→ **TO DO**: Only the lines from the first line of the records through the line containing "A Trainium2 kernel" belong in the answer. Copy them exactly.

→ **EXTRACTED ENTRIES**:
+++

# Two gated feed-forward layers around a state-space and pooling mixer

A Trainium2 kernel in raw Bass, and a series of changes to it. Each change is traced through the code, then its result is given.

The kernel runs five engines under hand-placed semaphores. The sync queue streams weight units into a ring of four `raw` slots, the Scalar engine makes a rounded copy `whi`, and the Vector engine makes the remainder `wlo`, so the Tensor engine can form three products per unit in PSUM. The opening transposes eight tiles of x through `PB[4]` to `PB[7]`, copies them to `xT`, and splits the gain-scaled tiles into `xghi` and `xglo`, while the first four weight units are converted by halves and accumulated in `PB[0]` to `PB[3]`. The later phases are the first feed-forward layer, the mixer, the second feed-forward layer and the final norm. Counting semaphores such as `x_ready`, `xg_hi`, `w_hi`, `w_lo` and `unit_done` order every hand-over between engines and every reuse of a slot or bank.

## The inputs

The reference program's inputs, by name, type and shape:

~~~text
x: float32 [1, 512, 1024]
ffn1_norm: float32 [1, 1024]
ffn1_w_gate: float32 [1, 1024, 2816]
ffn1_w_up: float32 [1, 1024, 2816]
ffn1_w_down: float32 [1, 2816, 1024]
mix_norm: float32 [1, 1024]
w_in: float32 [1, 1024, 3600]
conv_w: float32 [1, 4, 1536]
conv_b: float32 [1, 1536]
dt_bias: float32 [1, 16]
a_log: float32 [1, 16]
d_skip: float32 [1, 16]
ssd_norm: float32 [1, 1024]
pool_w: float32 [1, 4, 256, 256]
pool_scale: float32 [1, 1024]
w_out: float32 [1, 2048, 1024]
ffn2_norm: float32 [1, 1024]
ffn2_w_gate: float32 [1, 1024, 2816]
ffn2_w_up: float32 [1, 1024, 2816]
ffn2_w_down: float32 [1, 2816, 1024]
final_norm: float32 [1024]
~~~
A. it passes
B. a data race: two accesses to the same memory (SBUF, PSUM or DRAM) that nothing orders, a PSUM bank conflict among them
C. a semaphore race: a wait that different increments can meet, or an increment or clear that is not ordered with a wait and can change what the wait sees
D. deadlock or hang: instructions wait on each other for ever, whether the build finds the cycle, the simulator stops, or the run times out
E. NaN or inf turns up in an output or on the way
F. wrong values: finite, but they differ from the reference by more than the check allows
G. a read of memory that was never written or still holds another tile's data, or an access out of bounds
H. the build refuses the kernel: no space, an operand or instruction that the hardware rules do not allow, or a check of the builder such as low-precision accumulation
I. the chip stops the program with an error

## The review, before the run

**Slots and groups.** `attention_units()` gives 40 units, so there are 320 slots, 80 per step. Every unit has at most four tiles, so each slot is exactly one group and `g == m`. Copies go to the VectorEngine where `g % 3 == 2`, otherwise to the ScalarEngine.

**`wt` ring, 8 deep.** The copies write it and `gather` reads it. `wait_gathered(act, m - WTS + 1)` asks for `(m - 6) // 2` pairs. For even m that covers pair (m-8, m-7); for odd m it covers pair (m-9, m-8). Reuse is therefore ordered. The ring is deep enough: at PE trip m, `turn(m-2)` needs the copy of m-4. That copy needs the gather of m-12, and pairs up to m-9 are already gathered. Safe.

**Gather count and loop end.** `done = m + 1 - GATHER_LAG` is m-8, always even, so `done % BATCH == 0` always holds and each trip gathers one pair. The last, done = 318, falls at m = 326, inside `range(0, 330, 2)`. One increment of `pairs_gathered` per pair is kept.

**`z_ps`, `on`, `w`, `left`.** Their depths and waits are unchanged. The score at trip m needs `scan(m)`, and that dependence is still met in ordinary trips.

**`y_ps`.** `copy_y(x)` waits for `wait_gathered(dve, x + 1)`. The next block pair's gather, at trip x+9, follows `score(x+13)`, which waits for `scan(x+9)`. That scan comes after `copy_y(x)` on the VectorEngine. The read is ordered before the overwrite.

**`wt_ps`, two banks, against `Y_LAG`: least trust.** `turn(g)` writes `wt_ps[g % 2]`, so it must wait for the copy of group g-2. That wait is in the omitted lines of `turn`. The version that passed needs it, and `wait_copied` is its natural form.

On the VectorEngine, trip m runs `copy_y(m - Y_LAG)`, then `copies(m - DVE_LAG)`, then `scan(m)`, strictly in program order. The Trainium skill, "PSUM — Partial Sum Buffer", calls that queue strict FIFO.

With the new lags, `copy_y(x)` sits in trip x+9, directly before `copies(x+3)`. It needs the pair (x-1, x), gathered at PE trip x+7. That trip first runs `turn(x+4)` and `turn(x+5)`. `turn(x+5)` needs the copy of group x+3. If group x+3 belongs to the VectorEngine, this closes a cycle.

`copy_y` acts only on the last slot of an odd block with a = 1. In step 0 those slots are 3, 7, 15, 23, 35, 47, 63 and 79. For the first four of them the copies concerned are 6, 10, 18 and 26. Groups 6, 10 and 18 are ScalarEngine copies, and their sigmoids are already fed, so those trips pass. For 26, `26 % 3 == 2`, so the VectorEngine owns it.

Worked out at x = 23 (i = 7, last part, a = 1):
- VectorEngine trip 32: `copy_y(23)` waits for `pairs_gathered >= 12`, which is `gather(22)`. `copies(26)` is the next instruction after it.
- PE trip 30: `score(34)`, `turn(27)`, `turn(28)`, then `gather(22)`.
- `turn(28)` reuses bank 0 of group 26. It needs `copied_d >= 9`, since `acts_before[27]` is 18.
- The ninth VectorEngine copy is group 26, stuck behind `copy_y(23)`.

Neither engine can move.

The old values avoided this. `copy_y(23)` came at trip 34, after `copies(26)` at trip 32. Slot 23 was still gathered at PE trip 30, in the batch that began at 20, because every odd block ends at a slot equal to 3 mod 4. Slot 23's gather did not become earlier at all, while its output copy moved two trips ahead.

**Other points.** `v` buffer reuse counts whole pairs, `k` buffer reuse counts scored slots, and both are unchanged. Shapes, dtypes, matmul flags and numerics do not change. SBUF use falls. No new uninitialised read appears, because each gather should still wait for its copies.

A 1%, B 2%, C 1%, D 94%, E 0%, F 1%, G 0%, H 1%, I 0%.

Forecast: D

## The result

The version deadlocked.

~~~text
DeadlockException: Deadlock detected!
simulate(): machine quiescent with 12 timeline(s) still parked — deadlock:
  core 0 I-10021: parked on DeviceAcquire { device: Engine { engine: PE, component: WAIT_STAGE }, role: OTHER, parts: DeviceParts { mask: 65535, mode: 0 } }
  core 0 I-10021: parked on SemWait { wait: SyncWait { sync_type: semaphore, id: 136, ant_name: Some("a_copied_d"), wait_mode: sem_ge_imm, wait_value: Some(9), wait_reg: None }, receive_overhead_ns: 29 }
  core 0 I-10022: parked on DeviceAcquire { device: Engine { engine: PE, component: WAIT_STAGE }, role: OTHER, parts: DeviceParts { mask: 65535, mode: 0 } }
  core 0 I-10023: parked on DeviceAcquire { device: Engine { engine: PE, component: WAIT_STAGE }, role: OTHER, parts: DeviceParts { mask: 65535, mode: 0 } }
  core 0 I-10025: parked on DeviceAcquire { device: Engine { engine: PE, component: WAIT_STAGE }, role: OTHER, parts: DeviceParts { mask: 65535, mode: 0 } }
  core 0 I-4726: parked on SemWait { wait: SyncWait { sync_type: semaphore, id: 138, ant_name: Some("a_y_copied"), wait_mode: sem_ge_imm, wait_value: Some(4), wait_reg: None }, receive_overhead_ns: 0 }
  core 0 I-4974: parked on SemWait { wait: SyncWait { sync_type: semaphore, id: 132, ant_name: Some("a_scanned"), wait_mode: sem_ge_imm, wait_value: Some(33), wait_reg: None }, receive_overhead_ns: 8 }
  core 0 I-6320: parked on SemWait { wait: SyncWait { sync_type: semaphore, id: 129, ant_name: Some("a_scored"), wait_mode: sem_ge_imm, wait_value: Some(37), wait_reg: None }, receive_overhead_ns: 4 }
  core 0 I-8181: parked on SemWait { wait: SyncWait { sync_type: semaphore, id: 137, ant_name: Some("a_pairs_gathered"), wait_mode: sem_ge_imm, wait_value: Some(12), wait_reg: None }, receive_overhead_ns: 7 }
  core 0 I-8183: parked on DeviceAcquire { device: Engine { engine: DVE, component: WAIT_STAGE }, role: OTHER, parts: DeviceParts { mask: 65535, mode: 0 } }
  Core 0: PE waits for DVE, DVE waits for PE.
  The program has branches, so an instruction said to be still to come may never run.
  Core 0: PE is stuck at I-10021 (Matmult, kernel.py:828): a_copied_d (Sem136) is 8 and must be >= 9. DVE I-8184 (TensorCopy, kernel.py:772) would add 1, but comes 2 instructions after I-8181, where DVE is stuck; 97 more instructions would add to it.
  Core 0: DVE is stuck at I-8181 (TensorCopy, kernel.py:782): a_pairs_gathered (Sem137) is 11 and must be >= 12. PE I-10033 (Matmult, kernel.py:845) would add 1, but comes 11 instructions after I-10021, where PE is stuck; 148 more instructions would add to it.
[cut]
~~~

+++

→ **YOUR RESPONSE**:
# Two gated feed-forward layers around a state-space and pooling mixer

A Trainium2 kernel in raw Bass, and a series of changes to it. Each change is traced through the code, then its result is given.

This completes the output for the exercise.